▶ EXERCISE BRIEF
Nothing but the lines from the one containing "kp. Both match." through the one containing "PE start flags: part", both included, should be given again, each exactly as written below.

▶ SOURCE INFORMATION

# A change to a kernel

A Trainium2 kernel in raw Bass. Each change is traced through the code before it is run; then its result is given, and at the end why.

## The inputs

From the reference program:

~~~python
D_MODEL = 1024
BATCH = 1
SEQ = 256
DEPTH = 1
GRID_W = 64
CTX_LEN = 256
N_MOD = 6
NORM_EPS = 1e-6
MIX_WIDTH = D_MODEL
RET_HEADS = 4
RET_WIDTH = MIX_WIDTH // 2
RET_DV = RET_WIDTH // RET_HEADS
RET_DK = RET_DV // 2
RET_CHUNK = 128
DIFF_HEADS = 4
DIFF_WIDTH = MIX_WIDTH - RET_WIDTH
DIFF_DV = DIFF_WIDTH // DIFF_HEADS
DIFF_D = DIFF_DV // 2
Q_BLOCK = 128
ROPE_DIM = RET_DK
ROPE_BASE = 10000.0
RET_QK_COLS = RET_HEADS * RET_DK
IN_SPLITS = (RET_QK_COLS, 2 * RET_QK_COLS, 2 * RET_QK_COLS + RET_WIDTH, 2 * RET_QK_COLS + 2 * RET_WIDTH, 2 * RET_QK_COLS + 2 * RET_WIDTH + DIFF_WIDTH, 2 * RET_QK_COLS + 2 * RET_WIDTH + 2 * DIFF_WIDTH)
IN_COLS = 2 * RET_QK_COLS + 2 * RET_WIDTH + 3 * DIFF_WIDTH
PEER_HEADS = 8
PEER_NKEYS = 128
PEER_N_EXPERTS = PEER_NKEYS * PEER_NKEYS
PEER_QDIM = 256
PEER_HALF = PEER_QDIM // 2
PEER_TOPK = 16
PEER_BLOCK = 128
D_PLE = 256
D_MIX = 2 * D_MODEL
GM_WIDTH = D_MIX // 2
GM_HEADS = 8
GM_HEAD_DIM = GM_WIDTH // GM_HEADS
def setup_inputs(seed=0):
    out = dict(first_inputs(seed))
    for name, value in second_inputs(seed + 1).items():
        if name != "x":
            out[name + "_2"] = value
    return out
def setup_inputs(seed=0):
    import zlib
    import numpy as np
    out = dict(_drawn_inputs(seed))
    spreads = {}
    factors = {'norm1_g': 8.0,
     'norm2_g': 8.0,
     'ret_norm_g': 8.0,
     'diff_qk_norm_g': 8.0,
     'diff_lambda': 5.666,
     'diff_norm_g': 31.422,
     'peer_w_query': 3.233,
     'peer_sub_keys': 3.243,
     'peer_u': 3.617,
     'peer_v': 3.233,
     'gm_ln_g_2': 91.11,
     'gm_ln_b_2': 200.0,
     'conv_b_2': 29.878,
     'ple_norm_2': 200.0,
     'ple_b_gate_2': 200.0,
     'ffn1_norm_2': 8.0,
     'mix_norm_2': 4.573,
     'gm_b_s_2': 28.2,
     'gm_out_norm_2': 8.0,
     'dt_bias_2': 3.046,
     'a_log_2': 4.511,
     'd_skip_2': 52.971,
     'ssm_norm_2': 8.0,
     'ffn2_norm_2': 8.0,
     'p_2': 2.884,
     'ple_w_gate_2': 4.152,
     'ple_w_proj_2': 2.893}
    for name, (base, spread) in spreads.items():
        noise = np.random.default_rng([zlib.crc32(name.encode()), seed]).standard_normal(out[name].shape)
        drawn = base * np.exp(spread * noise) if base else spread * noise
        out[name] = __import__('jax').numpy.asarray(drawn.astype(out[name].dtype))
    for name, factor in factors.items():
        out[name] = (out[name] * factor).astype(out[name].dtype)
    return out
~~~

---

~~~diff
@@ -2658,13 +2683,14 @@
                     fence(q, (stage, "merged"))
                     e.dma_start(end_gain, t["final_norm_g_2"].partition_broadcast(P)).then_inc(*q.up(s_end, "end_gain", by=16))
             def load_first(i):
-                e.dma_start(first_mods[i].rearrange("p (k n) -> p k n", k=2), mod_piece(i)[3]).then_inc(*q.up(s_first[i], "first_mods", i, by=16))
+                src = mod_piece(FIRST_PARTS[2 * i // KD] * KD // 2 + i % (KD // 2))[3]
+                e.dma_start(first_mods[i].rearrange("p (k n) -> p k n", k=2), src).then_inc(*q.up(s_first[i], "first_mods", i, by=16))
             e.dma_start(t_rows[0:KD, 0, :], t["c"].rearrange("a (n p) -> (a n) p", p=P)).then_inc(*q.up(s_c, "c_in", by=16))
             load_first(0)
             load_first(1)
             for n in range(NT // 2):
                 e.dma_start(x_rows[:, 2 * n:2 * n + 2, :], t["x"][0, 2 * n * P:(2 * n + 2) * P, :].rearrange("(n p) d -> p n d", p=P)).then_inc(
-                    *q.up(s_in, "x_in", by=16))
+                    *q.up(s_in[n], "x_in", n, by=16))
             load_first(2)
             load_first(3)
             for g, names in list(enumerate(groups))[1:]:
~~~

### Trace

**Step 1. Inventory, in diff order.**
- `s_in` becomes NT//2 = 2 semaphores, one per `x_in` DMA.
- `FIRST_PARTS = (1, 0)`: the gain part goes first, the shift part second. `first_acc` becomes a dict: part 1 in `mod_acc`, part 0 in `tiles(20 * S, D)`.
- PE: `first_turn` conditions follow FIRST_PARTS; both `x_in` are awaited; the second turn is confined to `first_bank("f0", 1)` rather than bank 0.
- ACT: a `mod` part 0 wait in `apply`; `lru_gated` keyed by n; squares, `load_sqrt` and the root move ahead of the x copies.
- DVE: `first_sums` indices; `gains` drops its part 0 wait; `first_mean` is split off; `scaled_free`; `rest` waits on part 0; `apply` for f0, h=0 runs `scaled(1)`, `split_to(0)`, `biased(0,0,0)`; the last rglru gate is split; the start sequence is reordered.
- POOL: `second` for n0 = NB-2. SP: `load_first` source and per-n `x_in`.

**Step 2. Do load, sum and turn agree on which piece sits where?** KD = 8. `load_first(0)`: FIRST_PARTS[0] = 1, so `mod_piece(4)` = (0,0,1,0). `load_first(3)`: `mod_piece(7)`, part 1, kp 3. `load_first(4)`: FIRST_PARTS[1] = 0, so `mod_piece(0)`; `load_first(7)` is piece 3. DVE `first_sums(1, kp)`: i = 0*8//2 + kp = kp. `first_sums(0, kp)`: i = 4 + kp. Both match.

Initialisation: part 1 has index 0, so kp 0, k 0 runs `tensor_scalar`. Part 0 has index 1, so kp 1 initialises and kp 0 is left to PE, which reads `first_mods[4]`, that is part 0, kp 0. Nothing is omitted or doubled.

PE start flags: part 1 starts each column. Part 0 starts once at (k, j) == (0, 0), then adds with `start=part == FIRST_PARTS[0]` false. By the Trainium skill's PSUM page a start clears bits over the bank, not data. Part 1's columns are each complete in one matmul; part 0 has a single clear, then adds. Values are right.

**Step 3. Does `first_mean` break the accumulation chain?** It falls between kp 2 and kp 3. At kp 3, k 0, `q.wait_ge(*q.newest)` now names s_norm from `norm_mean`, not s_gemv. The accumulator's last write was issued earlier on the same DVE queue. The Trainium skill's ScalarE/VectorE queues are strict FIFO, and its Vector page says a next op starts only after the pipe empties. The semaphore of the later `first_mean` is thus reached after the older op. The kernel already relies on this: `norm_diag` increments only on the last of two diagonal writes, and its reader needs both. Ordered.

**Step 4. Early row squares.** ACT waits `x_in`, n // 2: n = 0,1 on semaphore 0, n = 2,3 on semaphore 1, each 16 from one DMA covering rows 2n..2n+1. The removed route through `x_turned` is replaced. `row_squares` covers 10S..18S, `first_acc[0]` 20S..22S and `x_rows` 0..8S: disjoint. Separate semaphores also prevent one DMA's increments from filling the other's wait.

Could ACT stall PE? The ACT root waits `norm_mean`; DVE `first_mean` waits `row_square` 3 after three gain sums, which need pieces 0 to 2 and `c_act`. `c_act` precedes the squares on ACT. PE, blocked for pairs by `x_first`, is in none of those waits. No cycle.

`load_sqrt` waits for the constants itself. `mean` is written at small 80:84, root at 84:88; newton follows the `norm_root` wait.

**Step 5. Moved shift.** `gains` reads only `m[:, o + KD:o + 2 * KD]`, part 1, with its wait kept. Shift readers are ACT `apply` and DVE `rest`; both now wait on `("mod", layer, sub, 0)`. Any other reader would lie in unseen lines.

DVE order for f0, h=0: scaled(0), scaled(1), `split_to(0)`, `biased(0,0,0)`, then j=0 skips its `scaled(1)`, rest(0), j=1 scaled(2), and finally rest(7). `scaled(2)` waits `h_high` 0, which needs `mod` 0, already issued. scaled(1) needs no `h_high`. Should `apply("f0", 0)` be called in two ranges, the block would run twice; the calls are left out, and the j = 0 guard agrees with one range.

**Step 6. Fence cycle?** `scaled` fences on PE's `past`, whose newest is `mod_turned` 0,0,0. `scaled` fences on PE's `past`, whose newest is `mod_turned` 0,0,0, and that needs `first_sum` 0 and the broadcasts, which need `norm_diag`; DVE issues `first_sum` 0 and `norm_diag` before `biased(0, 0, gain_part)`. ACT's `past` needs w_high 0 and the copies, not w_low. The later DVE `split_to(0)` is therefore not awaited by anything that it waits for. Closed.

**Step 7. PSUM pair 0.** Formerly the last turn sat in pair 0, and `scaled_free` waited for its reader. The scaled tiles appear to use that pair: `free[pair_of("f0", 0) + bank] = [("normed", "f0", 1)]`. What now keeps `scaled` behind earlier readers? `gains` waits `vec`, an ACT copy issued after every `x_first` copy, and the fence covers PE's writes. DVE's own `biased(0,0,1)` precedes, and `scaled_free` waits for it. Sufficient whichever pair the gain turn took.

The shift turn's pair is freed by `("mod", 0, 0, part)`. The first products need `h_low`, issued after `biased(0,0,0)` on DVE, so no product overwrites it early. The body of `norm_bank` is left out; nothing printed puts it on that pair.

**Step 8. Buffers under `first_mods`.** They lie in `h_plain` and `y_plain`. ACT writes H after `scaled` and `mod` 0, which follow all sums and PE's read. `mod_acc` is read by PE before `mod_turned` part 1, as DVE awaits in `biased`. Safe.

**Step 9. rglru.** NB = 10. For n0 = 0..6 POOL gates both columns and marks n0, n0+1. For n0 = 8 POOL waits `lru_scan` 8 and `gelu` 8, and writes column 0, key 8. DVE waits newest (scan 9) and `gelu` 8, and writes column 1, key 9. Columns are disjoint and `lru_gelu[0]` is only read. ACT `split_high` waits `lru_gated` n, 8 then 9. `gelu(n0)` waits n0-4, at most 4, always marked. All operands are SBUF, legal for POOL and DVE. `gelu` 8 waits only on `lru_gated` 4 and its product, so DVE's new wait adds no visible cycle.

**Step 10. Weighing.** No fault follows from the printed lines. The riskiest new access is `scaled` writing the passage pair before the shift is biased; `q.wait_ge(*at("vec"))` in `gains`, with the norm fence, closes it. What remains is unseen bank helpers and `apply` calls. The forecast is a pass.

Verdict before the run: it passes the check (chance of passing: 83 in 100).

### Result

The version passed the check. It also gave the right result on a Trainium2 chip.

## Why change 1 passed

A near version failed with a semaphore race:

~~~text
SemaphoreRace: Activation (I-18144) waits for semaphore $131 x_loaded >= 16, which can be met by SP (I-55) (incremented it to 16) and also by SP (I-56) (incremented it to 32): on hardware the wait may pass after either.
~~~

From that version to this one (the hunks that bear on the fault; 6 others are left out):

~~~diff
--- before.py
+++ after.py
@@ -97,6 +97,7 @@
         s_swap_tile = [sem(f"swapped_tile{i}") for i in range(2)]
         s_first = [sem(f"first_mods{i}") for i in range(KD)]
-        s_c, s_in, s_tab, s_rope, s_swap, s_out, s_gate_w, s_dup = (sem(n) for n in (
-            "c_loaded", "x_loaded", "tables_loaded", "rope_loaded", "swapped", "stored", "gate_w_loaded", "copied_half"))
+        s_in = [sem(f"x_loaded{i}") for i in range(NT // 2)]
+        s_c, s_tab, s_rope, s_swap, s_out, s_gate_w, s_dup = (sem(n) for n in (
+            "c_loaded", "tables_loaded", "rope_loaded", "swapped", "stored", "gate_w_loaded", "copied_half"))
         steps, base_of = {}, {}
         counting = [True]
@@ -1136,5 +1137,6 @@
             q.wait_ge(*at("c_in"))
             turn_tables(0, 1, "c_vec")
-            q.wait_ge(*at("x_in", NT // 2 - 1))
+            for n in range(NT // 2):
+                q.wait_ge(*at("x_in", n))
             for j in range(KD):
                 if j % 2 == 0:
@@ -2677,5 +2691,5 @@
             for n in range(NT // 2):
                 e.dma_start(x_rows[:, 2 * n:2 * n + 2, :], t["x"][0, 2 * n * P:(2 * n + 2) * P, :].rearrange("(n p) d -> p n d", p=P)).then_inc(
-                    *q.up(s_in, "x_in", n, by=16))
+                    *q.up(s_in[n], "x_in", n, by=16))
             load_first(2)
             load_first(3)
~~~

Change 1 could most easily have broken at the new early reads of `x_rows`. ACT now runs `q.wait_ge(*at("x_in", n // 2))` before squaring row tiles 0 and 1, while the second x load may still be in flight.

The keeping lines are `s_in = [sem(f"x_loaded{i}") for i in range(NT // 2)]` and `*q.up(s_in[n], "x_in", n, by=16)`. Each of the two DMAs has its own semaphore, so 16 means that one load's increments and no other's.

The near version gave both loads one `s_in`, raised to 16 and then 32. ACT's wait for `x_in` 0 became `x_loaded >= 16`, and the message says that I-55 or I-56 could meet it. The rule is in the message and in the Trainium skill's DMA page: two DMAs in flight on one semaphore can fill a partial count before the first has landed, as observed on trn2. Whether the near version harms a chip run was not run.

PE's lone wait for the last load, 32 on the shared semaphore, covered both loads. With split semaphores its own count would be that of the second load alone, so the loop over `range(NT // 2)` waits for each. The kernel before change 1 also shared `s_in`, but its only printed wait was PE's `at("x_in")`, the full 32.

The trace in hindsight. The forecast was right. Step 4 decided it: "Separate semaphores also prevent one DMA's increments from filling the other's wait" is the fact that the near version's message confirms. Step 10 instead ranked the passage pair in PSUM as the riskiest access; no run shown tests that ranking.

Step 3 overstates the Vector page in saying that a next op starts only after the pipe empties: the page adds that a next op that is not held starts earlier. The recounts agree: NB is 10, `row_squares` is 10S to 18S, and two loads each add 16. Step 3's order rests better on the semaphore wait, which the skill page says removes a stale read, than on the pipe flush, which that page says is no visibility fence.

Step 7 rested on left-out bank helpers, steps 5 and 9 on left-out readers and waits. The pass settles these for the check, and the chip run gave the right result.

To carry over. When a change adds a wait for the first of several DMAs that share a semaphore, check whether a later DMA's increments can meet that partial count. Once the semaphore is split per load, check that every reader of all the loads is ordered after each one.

▶ EXERCISE ANSWER
**Step 2. Do load, sum and turn agree on which piece sits where?** KD = 8. `load_first(0)`: FIRST_PARTS[0] = 1, so `mod_piece(4)` = (0,0,1,0). `load_first(3)`: `mod_piece(7)`, part 1, kp 3. `load_first(4)`: FIRST_PARTS[1] = 0, so `mod_piece(0)`; `load_first(7)` is piece 3. DVE `first_sums(1, kp)`: i = 0*8//2 + kp = kp. `first_sums(0, kp)`: i = 4 + kp. Both match.

Initialisation: part 1 has index 0, so kp 0, k 0 runs `tensor_scalar`. Part 0 has index 1, so kp 1 initialises and kp 0 is left to PE, which reads `first_mods[4]`, that is part 0, kp 0. Nothing is omitted or doubled.

PE start flags: part 1 starts each column. Part 0 starts once at (k, j) == (0, 0), then adds with `start=part == FIRST_PARTS[0]` false. By the Trainium skill's PSUM page a start clears bits over the bank, not data. Part 1's columns are each complete in one matmul; part 0 has a single clear, then adds. Values are right.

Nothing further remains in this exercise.